▶ [EXERCISE BRIEF]: Filter the entries below, keeping every line that has the word "boundary".

Content starts

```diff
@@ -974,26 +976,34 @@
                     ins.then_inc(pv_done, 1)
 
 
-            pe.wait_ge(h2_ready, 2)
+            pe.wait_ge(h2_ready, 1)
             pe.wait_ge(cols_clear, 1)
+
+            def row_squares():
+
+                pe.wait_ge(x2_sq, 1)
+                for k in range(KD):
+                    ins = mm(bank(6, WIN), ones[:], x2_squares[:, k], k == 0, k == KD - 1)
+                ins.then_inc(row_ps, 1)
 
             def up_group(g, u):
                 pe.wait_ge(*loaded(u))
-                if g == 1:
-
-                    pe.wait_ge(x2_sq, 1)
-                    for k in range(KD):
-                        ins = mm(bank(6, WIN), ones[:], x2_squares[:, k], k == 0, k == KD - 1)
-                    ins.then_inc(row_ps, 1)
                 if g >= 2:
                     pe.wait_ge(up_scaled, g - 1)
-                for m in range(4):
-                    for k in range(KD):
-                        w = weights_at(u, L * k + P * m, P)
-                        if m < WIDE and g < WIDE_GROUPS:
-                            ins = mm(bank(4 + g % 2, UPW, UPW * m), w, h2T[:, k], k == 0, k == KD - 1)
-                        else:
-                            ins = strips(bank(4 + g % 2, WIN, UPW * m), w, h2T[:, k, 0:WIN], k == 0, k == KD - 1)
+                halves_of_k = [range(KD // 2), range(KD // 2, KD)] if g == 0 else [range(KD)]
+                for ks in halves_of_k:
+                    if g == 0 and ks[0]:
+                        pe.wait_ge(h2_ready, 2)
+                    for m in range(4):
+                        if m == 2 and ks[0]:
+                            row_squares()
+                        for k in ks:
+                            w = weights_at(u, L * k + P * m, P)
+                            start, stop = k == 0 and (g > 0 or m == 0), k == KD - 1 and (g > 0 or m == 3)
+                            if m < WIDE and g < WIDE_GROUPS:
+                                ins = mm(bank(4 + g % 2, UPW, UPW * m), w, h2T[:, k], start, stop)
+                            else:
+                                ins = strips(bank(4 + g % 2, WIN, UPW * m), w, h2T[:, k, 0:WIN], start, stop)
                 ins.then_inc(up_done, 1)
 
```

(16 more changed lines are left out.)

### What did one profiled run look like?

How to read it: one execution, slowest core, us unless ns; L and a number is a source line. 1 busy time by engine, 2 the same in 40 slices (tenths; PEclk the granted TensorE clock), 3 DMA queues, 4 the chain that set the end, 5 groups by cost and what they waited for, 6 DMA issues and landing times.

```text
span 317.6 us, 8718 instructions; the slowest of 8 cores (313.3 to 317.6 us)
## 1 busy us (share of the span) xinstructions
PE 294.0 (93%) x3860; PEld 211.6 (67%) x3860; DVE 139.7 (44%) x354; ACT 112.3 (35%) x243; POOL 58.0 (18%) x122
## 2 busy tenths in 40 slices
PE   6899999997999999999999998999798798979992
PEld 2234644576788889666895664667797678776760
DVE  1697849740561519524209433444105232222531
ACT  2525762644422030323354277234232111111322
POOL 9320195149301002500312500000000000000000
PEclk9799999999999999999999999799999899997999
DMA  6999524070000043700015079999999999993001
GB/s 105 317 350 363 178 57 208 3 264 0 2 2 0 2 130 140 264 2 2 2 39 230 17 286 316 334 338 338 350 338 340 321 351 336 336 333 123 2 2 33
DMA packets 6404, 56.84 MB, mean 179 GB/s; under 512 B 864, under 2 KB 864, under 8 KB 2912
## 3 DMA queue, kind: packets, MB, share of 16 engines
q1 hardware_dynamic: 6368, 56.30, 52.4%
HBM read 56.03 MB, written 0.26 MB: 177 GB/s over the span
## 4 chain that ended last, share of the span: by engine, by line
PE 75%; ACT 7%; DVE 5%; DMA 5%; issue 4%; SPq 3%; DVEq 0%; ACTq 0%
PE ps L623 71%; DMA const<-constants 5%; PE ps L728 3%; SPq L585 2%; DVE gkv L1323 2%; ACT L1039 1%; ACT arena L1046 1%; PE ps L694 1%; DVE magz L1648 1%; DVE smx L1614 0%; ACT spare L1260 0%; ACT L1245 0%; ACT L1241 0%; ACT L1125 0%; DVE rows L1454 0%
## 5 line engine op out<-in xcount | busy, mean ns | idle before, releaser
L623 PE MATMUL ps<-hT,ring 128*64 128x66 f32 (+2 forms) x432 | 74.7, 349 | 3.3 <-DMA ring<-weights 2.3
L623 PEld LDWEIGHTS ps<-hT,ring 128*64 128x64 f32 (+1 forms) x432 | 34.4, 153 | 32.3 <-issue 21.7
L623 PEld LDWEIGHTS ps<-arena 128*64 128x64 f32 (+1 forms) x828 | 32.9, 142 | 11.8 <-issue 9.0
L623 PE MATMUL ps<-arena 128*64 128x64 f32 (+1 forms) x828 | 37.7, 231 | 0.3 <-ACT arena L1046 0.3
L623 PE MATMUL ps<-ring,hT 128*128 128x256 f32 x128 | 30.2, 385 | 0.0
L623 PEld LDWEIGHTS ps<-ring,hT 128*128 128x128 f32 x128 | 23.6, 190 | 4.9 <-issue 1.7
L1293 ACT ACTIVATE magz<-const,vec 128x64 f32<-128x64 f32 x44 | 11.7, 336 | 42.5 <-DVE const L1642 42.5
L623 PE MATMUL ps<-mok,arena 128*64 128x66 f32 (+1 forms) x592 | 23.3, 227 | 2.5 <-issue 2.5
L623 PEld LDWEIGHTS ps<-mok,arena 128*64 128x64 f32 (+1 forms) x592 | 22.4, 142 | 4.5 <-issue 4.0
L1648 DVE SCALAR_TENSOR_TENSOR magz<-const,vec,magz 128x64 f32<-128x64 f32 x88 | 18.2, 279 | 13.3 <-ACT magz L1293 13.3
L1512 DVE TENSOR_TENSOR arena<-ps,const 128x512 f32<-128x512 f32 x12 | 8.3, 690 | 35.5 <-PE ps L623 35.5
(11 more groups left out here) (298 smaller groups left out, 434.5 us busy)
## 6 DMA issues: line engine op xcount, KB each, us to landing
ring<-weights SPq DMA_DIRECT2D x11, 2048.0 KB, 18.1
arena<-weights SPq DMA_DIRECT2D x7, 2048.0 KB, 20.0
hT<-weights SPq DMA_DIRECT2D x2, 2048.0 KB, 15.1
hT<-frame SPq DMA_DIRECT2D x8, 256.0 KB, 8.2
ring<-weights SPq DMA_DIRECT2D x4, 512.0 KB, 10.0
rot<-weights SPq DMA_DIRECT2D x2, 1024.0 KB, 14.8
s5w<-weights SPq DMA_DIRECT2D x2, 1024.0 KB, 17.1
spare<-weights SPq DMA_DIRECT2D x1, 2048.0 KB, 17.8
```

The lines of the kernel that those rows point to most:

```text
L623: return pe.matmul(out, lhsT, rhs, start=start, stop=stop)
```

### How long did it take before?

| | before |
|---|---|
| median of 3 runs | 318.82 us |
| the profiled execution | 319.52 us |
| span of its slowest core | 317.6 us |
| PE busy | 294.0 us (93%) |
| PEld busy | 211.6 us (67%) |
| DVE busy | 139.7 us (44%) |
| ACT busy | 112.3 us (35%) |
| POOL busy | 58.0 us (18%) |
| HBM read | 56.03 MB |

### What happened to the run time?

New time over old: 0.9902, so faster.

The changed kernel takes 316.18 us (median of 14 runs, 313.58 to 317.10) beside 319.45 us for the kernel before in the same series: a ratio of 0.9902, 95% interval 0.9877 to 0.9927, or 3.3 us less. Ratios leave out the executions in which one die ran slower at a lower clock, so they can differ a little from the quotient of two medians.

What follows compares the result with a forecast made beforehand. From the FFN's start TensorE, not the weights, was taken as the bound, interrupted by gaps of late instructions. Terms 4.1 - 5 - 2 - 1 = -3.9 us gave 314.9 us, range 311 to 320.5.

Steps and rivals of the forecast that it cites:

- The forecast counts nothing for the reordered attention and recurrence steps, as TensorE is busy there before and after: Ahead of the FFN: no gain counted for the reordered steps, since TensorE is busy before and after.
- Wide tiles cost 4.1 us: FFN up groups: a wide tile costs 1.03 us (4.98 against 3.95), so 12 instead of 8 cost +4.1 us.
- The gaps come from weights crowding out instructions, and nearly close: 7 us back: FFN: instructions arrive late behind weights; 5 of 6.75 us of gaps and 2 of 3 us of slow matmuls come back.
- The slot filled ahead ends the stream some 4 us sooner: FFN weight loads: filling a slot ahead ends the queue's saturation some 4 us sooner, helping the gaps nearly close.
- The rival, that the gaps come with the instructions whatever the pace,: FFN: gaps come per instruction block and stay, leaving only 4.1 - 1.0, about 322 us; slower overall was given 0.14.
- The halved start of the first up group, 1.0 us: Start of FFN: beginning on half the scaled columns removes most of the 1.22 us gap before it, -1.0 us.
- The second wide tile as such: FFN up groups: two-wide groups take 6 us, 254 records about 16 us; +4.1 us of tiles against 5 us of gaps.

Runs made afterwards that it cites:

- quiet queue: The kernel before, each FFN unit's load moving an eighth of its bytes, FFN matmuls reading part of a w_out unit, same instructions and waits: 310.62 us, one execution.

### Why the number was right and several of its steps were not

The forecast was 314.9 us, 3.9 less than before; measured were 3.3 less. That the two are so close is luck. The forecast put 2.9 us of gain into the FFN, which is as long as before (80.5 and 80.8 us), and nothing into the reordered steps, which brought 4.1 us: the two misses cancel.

Content ends
Content starts

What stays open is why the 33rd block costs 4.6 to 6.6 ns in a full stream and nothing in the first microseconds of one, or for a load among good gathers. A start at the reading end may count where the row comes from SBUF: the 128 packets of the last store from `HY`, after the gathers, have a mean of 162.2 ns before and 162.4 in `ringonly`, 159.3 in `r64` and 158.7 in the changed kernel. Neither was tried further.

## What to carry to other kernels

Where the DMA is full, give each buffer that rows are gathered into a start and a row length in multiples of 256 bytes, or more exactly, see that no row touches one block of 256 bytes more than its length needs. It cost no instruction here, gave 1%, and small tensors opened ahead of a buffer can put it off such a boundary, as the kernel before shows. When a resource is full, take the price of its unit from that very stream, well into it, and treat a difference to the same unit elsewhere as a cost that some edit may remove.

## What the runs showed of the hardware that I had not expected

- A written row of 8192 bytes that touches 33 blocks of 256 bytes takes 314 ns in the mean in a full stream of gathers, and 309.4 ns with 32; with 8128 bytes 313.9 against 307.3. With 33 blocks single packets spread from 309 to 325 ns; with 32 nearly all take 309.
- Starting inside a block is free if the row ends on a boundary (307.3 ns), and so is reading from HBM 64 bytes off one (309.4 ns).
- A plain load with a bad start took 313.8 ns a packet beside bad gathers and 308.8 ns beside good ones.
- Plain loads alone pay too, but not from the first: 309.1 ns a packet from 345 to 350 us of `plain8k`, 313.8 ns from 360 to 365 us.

Content ends

▶ [WRITTEN RESPONSE]:
Where the DMA is full, give each buffer that rows are gathered into a start and a row length in multiples of 256 bytes, or more exactly, see that no row touches one block of 256 bytes more than its length needs. It cost no instruction here, gave 1%, and small tensors opened ahead of a buffer can put it off such a boundary, as the kernel before shows. When a resource is full, take the price of its unit from that very stream, well into it, and treat a difference to the same unit elsewhere as a cost that some edit may remove.
- Starting inside a block is free if the row ends on a boundary (307.3 ns), and so is reading from HBM 64 bytes off one (309.4 ns).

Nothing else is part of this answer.